Task to carry out –
Read the entries below and pull out each line with the string "write".

(Data records)
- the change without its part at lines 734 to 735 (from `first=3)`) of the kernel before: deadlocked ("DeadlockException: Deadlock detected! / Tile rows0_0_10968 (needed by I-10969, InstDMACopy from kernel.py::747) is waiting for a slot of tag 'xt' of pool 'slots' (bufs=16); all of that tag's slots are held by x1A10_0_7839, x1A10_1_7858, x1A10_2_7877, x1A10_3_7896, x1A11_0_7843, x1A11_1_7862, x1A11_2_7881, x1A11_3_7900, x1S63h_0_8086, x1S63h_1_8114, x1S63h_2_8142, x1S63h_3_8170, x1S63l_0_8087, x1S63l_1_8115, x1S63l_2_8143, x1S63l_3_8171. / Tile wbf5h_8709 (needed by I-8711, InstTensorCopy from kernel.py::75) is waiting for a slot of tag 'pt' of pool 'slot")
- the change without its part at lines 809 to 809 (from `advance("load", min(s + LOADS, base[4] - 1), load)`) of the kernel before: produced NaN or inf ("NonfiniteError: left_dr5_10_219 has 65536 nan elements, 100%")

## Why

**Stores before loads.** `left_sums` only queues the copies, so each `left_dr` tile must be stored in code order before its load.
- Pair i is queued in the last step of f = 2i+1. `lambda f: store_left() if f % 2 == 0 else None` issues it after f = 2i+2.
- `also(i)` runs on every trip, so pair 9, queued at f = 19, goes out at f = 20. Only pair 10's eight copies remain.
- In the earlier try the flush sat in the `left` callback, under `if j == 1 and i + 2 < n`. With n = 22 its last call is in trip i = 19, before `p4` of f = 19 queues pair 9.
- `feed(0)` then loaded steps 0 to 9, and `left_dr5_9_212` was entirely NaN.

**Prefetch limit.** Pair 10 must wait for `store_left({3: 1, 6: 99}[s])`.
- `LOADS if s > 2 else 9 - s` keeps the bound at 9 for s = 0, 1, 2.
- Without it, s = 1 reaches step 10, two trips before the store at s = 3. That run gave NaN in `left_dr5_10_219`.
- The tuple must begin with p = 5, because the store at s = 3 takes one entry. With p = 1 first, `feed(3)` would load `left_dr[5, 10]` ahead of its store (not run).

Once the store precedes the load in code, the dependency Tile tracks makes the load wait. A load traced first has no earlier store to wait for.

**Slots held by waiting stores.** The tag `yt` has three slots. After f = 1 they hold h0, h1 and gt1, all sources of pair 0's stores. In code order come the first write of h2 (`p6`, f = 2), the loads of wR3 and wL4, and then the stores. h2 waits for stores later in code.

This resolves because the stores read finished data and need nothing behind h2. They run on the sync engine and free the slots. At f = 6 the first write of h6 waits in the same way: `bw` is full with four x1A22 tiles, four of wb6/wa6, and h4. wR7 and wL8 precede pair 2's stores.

Exercise output –
**Slots held by waiting stores.** The tag `yt` has three slots. After f = 1 they hold h0, h1 and gt1, all sources of pair 0's stores. In code order come the first write of h2 (`p6`, f = 2), the loads of wR3 and wL4, and then the stores. h2 waits for stores later in code.
This resolves because the stores read finished data and need nothing behind h2. They run on the sync engine and free the slots. At f = 6 the first write of h6 waits in the same way: `bw` is full with four x1A22 tiles, four of wb6/wa6, and h4. wR7 and wL8 precede pair 2's stores.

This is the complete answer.